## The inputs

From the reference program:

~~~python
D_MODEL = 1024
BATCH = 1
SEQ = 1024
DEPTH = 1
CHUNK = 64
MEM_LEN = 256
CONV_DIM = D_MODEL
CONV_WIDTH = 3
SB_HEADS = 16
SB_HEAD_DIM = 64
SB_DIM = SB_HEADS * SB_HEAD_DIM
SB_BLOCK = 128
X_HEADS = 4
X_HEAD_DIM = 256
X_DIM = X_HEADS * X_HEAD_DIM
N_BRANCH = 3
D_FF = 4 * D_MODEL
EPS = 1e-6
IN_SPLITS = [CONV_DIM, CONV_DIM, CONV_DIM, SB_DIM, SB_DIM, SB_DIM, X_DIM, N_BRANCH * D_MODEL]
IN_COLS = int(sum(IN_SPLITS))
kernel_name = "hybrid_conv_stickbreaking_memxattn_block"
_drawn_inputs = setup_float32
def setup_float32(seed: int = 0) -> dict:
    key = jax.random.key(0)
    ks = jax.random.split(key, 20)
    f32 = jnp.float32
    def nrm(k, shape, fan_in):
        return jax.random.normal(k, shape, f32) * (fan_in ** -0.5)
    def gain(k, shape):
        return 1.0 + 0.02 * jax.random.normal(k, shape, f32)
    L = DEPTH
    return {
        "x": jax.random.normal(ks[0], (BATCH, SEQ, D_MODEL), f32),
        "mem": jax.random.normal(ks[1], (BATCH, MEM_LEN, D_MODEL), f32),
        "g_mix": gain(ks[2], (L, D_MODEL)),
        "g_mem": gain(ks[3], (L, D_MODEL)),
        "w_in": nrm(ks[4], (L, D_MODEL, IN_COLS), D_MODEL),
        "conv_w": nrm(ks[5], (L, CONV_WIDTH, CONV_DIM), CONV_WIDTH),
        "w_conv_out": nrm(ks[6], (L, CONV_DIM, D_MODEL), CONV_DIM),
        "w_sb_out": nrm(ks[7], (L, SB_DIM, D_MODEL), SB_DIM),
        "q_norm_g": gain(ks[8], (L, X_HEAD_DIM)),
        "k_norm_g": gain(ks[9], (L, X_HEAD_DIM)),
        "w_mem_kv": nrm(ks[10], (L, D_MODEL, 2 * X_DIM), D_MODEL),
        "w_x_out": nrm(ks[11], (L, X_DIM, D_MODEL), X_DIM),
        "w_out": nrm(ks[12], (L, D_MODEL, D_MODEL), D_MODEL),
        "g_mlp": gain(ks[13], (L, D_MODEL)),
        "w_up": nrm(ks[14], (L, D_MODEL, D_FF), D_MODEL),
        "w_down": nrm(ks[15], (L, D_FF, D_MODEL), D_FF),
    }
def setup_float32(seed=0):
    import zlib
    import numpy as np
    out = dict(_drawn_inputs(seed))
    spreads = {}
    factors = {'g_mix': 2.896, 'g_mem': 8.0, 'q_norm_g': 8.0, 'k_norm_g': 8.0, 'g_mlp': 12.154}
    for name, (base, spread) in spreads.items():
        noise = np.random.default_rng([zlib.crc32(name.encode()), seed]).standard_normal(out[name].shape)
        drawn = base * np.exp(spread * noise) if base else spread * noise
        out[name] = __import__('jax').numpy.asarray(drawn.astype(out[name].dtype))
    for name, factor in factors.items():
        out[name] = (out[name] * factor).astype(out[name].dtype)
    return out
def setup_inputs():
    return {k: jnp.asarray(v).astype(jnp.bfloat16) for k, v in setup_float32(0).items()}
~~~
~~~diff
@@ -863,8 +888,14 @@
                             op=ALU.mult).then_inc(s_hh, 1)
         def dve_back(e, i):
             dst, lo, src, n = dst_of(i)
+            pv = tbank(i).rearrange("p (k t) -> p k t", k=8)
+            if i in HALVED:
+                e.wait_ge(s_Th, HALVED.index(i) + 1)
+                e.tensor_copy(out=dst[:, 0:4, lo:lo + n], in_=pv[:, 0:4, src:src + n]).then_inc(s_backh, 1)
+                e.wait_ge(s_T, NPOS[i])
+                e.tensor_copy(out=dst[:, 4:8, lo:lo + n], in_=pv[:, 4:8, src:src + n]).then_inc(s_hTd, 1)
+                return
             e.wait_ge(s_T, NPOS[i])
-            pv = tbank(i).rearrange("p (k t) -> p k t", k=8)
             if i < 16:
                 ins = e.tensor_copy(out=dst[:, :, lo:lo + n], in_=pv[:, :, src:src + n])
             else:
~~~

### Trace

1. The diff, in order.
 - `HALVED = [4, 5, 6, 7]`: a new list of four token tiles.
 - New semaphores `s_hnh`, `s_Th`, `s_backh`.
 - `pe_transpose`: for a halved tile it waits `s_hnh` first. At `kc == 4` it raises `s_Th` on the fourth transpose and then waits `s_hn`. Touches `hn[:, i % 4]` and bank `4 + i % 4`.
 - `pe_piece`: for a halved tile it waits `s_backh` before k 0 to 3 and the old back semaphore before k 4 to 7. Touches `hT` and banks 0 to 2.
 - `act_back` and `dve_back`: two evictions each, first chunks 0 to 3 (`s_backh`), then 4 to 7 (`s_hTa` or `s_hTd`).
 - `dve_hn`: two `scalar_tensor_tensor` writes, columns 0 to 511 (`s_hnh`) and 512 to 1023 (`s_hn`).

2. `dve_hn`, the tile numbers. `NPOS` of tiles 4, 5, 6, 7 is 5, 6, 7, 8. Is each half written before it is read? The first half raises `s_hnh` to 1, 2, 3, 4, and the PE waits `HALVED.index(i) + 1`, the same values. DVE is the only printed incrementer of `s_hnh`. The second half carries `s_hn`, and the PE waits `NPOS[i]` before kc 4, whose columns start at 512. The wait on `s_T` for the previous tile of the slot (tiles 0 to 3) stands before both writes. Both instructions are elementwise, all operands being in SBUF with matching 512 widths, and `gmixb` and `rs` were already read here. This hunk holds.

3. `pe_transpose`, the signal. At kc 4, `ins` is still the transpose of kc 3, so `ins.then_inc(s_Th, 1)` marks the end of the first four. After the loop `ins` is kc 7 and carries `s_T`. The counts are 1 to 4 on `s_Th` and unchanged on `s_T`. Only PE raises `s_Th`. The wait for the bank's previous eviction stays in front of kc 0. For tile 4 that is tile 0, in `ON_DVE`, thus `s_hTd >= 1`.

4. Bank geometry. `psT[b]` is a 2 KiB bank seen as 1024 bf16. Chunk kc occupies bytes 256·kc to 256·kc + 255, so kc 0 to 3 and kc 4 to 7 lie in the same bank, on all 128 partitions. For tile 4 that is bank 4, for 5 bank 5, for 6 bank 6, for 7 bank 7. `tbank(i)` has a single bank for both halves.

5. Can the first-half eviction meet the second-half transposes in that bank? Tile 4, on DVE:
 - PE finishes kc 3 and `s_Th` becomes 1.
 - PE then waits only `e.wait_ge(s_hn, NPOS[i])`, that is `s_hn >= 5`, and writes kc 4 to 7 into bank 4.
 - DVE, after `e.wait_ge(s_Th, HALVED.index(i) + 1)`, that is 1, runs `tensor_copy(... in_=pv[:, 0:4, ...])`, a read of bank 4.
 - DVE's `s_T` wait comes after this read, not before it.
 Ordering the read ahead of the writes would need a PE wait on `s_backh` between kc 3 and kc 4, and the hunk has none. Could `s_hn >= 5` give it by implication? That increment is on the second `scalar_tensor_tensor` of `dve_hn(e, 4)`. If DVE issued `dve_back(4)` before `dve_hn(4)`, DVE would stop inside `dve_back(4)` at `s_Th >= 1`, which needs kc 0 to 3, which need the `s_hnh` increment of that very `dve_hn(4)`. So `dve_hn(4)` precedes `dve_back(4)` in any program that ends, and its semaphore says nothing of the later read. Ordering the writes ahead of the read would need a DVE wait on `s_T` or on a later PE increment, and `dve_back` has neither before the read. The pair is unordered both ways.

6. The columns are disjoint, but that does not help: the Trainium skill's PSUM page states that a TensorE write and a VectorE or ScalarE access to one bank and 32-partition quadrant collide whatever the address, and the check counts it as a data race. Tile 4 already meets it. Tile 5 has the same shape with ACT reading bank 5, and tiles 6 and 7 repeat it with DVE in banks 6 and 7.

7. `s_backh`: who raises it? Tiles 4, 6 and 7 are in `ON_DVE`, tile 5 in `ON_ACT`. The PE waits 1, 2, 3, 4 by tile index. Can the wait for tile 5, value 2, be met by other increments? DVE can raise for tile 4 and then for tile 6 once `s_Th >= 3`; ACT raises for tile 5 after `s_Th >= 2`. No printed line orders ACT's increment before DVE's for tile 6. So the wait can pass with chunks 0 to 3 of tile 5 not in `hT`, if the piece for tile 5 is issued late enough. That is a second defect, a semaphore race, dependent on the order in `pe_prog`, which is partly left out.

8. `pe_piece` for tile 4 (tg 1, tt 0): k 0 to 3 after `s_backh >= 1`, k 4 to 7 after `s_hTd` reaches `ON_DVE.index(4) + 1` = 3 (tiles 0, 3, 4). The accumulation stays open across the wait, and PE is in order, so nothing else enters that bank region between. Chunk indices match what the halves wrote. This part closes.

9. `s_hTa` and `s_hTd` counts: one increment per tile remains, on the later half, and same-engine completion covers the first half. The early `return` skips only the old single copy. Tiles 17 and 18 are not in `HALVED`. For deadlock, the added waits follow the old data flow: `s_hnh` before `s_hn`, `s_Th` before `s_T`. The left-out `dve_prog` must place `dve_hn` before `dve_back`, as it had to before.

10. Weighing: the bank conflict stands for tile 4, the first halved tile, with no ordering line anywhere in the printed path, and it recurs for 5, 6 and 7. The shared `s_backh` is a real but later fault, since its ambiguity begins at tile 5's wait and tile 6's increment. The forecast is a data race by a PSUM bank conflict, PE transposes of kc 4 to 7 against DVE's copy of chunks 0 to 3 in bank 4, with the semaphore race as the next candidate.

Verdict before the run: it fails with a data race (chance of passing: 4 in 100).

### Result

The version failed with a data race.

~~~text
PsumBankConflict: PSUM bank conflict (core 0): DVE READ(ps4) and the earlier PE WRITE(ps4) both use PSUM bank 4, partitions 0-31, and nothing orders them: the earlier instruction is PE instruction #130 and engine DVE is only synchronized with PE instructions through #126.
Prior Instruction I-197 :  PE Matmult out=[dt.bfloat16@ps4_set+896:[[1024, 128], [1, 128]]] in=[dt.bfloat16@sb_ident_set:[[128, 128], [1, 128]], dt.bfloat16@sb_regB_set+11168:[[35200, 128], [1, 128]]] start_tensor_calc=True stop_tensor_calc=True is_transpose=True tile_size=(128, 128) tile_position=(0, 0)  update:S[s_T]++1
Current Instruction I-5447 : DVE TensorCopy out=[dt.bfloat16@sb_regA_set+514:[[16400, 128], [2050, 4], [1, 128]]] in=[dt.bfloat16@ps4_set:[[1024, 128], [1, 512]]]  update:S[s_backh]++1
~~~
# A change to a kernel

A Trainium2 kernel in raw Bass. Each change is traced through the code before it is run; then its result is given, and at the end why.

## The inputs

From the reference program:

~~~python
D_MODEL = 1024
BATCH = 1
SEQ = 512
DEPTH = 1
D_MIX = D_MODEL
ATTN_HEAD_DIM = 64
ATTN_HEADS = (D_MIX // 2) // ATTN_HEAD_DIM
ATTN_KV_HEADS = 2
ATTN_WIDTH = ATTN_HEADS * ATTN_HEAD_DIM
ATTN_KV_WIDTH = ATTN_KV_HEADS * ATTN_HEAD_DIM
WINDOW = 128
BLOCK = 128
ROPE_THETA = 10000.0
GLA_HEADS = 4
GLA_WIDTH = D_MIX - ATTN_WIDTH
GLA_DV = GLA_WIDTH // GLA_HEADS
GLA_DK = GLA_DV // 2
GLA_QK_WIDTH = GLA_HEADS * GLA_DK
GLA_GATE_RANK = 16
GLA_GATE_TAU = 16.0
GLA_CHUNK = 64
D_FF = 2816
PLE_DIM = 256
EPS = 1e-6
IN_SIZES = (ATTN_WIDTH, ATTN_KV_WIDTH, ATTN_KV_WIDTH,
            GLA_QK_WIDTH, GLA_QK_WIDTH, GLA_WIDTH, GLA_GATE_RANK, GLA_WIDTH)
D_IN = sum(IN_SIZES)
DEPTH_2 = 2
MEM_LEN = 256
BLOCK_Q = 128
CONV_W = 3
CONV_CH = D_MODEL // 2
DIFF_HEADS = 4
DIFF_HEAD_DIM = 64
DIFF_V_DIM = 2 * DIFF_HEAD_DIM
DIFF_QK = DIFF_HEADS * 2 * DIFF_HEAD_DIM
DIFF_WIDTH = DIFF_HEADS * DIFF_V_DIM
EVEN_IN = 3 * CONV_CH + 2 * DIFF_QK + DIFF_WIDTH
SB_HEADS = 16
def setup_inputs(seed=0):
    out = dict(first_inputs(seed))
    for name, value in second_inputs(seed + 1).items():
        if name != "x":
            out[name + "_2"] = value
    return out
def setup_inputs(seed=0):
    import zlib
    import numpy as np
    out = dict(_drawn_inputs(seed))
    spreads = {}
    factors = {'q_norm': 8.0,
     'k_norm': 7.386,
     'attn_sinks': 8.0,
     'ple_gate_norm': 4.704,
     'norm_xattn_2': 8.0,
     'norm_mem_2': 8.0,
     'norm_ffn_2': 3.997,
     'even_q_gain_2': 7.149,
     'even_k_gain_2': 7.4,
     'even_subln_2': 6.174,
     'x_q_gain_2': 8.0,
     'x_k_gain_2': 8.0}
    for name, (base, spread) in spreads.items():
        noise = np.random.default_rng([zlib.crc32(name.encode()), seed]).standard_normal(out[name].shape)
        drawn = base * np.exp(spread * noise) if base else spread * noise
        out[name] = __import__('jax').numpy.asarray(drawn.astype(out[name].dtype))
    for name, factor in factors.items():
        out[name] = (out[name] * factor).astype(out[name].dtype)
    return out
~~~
○ ○ ○ ○ ○ ○ ○
Task goal |
Report every line of the entries that carries the word "update".

Answer section |
Prior Instruction I-197 :  PE Matmult out=[dt.bfloat16@ps4_set+896:[[1024, 128], [1, 128]]] in=[dt.bfloat16@sb_ident_set:[[128, 128], [1, 128]], dt.bfloat16@sb_regB_set+11168:[[35200, 128], [1, 128]]] start_tensor_calc=True stop_tensor_calc=True is_transpose=True tile_size=(128, 128) tile_position=(0, 0)  update:S[s_T]++1
Current Instruction I-5447 : DVE TensorCopy out=[dt.bfloat16@sb_regA_set+514:[[16400, 128], [2050, 4], [1, 128]]] in=[dt.bfloat16@ps4_set:[[1024, 128], [1, 512]]]  update:S[s_backh]++1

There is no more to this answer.